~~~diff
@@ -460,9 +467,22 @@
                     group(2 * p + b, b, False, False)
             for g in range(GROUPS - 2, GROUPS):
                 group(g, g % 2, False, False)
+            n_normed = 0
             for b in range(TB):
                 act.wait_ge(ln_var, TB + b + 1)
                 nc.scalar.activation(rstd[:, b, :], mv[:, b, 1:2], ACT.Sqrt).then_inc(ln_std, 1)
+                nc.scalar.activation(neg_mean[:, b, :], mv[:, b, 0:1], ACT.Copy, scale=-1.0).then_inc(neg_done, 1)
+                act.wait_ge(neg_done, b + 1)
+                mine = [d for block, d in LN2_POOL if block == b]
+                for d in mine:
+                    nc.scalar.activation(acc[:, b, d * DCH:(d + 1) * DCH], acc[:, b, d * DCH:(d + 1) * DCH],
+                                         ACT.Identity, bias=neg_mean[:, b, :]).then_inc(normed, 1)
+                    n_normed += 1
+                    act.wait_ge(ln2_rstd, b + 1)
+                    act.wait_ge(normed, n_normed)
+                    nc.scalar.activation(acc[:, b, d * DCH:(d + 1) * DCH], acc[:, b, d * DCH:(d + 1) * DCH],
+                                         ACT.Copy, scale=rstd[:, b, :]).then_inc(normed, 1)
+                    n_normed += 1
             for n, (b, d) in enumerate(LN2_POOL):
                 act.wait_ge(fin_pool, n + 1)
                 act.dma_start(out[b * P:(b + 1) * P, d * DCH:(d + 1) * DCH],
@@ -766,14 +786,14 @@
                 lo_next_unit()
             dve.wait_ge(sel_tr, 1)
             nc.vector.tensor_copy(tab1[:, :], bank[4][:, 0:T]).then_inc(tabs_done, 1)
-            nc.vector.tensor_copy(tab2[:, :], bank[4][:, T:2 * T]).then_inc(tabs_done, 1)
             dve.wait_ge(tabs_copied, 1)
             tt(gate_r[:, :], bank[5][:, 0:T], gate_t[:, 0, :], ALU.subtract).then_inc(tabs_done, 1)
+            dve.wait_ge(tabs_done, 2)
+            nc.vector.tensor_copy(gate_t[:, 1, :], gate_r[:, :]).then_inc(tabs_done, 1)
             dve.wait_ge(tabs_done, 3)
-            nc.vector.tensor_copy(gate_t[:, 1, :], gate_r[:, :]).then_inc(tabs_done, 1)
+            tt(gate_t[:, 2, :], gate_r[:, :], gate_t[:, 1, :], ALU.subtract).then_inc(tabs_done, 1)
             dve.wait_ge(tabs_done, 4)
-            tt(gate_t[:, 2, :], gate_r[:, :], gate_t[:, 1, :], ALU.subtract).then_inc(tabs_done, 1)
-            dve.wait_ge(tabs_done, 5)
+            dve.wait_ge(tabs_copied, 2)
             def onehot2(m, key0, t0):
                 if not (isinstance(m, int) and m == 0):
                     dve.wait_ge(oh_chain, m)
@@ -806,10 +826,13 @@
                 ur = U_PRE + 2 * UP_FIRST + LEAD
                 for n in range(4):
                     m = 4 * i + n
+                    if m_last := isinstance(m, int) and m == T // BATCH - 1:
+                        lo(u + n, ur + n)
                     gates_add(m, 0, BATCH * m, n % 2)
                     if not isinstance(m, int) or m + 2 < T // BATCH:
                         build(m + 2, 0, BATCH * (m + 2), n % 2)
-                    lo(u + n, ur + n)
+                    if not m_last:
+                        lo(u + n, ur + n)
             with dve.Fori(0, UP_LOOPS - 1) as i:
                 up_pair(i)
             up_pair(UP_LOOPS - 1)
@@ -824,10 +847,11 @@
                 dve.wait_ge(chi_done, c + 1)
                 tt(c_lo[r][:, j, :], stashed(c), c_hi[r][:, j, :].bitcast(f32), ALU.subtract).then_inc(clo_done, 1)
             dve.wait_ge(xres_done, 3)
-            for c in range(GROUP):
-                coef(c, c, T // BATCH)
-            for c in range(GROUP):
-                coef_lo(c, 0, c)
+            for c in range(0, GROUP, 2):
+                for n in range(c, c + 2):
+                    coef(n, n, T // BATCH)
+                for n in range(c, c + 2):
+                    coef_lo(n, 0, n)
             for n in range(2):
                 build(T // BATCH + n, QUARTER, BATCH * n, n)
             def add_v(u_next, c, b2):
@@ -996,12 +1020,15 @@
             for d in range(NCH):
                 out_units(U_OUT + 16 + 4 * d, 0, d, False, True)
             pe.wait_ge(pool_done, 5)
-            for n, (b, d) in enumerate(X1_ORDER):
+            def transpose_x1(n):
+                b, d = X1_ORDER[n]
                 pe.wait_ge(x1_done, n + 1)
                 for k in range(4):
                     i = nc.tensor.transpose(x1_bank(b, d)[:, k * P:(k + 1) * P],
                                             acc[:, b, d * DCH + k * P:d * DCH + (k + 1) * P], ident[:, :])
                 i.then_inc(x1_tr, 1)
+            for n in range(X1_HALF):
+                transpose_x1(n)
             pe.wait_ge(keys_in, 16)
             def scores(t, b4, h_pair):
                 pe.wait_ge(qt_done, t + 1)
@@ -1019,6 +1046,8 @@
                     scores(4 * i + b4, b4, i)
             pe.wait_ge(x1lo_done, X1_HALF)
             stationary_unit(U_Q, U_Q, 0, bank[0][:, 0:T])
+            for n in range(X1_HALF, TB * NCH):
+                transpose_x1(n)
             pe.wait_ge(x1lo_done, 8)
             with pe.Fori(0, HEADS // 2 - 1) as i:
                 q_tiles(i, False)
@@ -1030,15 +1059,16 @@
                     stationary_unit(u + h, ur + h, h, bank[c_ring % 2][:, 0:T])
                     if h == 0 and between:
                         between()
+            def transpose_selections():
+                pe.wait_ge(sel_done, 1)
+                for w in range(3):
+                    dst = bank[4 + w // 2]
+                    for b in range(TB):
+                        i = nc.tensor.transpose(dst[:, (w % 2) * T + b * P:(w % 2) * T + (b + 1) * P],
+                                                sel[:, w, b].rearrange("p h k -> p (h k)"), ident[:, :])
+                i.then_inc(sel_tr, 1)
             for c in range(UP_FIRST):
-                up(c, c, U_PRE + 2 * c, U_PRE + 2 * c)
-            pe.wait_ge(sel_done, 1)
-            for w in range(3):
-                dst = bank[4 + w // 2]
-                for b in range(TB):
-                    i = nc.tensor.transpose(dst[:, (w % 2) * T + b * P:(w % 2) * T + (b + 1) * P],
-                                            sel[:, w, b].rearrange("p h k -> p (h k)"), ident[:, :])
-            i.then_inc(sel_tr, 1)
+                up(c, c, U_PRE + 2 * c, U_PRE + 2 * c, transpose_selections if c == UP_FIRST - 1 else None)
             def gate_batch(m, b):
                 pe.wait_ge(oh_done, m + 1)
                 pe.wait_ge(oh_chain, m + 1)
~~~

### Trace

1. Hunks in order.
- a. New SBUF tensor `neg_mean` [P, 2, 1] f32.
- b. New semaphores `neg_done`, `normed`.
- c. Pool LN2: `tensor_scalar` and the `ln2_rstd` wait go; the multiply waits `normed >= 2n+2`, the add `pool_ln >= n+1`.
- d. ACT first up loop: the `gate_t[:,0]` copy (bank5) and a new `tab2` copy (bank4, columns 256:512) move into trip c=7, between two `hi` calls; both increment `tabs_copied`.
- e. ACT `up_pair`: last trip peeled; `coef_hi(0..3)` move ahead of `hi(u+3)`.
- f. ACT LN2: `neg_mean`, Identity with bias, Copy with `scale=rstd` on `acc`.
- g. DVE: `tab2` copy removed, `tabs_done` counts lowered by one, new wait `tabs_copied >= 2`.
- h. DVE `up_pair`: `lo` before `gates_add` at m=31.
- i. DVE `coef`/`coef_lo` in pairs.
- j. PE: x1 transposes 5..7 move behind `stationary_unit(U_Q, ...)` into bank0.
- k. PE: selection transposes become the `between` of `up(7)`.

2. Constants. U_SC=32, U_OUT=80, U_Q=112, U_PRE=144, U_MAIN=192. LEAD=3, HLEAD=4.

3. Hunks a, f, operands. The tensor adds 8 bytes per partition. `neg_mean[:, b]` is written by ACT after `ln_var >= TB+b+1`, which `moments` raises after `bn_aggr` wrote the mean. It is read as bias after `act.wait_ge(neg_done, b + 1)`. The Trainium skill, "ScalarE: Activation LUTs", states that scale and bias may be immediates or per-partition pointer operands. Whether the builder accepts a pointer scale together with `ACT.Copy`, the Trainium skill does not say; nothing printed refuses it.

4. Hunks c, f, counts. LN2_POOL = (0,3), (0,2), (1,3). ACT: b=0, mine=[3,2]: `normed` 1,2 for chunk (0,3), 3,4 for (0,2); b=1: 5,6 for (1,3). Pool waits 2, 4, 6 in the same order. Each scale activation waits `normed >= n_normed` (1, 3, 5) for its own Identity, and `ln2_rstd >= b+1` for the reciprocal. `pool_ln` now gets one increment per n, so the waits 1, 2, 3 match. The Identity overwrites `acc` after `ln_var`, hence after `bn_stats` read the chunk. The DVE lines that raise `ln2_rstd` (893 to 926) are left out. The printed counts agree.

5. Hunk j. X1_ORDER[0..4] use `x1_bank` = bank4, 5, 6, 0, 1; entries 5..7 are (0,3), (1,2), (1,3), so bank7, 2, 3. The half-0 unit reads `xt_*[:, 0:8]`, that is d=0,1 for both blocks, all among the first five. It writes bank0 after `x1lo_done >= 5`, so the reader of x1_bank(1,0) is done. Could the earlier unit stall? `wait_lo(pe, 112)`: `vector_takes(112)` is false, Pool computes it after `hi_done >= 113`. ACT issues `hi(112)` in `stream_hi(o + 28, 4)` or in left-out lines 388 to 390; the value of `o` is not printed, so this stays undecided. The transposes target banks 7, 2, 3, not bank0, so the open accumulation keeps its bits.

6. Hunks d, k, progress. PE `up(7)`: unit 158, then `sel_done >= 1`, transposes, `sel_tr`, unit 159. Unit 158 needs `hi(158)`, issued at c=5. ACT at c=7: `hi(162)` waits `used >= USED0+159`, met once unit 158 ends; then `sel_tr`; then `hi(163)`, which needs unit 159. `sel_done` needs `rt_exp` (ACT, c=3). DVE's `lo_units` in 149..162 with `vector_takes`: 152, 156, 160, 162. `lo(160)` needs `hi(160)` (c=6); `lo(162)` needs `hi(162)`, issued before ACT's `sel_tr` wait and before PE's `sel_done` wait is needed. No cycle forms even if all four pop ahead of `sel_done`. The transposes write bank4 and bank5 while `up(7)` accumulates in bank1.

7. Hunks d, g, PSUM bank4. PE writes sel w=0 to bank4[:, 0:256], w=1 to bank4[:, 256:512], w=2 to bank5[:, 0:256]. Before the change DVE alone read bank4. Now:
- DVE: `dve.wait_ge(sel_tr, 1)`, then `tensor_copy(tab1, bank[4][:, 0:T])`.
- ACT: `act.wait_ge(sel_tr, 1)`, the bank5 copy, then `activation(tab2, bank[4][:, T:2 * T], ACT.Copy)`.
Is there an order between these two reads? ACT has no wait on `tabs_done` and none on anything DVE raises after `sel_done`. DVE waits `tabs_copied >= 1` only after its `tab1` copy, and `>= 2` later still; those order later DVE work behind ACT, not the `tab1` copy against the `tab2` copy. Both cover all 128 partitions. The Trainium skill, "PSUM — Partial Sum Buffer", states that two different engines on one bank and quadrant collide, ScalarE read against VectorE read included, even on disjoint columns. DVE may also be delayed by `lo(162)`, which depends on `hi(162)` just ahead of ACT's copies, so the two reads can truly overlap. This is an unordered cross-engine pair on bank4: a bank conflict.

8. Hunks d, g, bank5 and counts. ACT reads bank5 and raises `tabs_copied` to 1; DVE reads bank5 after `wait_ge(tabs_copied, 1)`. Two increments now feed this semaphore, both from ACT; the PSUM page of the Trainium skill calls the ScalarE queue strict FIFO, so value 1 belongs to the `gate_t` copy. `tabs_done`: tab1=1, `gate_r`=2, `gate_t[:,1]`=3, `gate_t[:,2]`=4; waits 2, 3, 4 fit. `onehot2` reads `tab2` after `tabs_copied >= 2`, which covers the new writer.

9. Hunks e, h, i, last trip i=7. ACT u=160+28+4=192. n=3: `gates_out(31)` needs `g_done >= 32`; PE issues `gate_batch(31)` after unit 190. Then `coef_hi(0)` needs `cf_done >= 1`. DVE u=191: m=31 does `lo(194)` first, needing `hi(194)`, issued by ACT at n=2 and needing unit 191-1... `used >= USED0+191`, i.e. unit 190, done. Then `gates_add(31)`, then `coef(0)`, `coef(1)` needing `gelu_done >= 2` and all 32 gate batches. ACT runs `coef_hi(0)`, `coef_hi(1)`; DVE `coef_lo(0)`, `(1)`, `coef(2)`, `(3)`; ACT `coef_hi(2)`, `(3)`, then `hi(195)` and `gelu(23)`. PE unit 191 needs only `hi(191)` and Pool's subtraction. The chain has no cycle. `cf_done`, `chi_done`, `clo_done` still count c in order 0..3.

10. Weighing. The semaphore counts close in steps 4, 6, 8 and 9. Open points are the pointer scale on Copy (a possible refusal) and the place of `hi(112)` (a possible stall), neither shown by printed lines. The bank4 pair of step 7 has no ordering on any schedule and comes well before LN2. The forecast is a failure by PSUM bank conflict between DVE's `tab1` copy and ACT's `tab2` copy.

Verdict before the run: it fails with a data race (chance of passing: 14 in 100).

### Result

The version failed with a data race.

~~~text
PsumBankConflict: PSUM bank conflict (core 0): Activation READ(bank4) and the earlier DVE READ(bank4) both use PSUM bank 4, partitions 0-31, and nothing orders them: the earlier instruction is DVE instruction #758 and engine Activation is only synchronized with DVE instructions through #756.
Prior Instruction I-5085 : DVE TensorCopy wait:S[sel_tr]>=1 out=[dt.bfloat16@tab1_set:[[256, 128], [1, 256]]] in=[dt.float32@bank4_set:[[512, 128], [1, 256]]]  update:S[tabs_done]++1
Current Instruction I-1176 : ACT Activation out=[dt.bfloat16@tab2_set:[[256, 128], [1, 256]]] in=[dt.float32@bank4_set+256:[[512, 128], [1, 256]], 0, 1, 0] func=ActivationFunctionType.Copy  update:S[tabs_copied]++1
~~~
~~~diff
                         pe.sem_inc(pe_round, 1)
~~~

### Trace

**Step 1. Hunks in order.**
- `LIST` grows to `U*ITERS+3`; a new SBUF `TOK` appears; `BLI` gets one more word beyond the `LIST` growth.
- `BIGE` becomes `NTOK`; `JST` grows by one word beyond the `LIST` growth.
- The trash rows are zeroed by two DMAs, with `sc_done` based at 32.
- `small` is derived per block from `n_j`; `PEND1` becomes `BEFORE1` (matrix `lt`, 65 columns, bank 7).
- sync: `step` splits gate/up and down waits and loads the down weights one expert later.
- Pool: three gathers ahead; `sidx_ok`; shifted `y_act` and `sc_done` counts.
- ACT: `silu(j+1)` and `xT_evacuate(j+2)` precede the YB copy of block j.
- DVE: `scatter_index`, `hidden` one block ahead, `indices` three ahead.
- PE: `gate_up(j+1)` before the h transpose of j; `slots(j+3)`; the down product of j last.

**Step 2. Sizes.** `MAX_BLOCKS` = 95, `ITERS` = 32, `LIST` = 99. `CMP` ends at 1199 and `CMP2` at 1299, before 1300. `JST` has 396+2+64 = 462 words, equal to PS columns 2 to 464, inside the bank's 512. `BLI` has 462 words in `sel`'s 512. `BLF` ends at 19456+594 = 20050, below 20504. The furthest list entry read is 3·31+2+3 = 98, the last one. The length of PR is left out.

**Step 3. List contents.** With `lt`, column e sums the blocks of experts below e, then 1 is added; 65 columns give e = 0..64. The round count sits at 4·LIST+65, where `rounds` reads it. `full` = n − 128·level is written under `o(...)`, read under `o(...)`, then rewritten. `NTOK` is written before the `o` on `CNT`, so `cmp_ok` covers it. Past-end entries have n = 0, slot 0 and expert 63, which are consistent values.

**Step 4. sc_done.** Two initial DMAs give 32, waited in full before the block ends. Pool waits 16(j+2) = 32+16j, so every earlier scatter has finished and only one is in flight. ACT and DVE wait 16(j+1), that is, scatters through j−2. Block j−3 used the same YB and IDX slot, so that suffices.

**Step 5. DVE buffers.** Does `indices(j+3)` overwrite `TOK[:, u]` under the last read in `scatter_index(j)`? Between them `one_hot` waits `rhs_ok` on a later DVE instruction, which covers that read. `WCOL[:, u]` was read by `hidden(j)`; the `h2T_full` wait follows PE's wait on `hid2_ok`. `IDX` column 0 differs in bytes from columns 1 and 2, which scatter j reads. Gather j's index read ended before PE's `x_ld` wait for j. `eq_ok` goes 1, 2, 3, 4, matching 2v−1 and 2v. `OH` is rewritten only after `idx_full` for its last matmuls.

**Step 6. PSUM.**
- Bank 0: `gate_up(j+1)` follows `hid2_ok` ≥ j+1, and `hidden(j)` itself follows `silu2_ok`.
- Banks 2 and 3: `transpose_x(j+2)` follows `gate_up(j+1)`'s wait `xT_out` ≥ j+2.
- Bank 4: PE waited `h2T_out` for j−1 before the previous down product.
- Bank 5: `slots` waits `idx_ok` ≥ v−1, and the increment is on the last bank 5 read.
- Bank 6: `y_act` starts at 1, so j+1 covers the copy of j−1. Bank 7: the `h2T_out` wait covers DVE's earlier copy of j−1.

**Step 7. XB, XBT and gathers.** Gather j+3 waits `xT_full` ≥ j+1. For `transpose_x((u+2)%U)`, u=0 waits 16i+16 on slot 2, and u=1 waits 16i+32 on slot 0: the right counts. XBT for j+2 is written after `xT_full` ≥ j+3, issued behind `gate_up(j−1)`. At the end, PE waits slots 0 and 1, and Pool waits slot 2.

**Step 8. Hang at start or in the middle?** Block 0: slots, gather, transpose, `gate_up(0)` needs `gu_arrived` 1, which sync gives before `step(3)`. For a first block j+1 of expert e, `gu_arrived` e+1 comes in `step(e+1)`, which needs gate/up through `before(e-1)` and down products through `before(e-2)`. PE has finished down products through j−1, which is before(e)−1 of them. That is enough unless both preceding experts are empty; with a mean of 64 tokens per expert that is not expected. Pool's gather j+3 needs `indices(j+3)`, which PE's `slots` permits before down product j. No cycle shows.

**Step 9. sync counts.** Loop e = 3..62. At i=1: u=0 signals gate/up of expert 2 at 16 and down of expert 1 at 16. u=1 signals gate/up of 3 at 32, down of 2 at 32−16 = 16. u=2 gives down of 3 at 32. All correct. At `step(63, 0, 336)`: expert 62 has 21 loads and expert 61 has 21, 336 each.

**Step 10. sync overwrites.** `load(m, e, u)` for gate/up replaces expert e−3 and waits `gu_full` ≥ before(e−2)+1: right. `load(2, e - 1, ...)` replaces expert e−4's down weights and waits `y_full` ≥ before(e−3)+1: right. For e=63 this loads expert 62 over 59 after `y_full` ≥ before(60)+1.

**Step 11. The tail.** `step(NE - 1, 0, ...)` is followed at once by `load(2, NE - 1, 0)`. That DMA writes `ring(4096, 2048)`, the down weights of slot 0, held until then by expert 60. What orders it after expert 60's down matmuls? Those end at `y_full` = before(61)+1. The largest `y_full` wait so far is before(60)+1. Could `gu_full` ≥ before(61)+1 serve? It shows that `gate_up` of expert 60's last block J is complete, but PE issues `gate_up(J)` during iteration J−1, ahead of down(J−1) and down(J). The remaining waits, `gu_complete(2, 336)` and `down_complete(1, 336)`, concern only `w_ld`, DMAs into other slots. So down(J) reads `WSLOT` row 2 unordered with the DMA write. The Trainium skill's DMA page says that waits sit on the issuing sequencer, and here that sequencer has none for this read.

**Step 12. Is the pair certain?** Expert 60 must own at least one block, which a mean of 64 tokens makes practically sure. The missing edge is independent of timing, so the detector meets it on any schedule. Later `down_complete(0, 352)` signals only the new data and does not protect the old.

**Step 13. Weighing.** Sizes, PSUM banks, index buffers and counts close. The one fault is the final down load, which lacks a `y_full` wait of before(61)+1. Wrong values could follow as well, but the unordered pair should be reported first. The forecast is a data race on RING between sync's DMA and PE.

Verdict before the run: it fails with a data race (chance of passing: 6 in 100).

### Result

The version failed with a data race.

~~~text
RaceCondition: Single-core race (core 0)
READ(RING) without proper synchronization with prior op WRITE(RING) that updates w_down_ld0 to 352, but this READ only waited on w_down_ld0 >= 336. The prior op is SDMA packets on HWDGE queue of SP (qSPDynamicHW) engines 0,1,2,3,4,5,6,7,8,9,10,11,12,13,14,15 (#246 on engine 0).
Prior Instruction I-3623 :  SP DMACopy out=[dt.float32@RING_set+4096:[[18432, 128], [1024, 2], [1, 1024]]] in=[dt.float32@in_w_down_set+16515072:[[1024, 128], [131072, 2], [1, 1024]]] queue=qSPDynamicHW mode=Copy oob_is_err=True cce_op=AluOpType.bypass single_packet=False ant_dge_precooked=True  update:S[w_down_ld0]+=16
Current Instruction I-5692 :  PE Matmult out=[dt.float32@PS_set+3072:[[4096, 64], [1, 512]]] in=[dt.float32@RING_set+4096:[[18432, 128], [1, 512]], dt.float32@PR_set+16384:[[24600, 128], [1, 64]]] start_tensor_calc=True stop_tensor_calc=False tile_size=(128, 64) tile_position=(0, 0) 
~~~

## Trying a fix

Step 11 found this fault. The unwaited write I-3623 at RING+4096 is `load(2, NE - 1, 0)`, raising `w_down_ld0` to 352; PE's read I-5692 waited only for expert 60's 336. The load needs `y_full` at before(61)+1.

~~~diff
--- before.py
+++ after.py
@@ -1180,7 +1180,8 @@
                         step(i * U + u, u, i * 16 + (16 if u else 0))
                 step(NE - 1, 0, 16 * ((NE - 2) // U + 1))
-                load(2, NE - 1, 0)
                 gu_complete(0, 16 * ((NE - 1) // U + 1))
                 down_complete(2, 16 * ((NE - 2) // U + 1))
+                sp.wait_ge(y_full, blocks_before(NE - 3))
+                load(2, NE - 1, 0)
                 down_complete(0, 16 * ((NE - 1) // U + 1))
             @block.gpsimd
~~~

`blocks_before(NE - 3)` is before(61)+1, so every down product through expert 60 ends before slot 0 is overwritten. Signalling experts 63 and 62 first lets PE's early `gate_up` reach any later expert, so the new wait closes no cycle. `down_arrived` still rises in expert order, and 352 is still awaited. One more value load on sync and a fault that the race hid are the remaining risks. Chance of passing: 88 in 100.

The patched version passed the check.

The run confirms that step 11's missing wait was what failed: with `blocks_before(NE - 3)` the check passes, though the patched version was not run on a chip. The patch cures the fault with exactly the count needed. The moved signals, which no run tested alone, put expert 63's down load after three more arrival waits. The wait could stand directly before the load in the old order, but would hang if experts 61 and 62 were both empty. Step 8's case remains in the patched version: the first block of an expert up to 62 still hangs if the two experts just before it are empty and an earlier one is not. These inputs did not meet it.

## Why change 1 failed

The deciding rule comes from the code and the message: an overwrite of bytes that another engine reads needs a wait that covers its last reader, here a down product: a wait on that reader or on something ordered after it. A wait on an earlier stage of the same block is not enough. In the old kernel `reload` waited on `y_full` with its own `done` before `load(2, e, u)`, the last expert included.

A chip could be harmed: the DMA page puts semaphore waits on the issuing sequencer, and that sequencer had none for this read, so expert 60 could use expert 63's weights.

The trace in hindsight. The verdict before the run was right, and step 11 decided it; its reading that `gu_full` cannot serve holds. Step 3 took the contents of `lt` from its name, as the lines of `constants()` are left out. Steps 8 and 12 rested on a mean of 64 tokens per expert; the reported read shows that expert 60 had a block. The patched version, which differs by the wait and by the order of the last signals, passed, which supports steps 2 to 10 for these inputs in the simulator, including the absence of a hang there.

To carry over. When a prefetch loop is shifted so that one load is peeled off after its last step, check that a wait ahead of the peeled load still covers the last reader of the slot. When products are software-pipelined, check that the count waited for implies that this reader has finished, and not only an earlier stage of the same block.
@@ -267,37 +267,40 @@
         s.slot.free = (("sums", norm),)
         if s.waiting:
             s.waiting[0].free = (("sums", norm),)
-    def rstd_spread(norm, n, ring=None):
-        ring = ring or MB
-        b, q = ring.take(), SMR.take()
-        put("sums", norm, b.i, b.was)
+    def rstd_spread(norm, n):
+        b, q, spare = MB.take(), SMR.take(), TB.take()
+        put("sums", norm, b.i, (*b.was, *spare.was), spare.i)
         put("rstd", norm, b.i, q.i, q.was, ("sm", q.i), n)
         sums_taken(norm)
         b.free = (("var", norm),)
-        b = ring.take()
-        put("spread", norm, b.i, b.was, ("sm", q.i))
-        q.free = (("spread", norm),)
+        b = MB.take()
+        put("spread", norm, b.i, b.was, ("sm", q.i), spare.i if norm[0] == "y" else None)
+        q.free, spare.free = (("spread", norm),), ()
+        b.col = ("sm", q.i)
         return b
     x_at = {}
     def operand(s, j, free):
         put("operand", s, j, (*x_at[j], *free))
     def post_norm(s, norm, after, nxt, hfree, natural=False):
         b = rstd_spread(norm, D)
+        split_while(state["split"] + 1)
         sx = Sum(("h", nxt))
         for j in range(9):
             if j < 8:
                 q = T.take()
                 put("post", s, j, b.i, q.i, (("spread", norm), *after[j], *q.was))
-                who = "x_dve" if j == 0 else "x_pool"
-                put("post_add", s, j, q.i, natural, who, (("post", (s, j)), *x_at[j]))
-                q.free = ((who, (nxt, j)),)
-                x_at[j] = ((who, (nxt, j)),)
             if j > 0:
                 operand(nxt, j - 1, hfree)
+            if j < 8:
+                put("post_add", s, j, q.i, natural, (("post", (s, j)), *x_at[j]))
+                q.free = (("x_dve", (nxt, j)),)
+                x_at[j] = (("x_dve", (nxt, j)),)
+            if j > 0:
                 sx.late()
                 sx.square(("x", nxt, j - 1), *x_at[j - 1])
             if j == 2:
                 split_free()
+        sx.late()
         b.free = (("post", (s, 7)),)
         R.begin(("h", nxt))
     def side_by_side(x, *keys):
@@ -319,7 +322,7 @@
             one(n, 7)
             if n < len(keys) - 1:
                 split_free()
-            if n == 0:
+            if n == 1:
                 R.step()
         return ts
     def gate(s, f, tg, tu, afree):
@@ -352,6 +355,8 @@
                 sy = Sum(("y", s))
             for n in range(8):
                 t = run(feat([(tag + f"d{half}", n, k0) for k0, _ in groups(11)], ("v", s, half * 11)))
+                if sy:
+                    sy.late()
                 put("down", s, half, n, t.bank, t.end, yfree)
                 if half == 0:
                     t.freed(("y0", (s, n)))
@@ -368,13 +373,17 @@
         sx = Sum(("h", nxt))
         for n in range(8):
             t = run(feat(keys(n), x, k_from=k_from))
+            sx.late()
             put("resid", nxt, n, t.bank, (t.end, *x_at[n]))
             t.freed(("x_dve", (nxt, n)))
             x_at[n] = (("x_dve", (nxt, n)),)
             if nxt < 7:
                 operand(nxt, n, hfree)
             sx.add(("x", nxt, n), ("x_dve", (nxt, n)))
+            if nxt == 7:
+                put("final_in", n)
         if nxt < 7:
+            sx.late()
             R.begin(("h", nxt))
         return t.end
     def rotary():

• What is expected:
Using the records above, copy word for word the line with "counts lowered by", the line with "- k. PE: selection", and every line between them.

• Solution to this problem:
- g. DVE: `tab2` copy removed, `tabs_done` counts lowered by one, new wait `tabs_copied >= 2`.
- h. DVE `up_pair`: `lo` before `gates_add` at m=31.
- i. DVE `coef`/`coef_lo` in pairs.
- j. PE: x1 transposes 5..7 move behind `stationary_unit(U_Q, ...)` into bank0.
- k. PE: selection transposes become the `between` of `up(7)`.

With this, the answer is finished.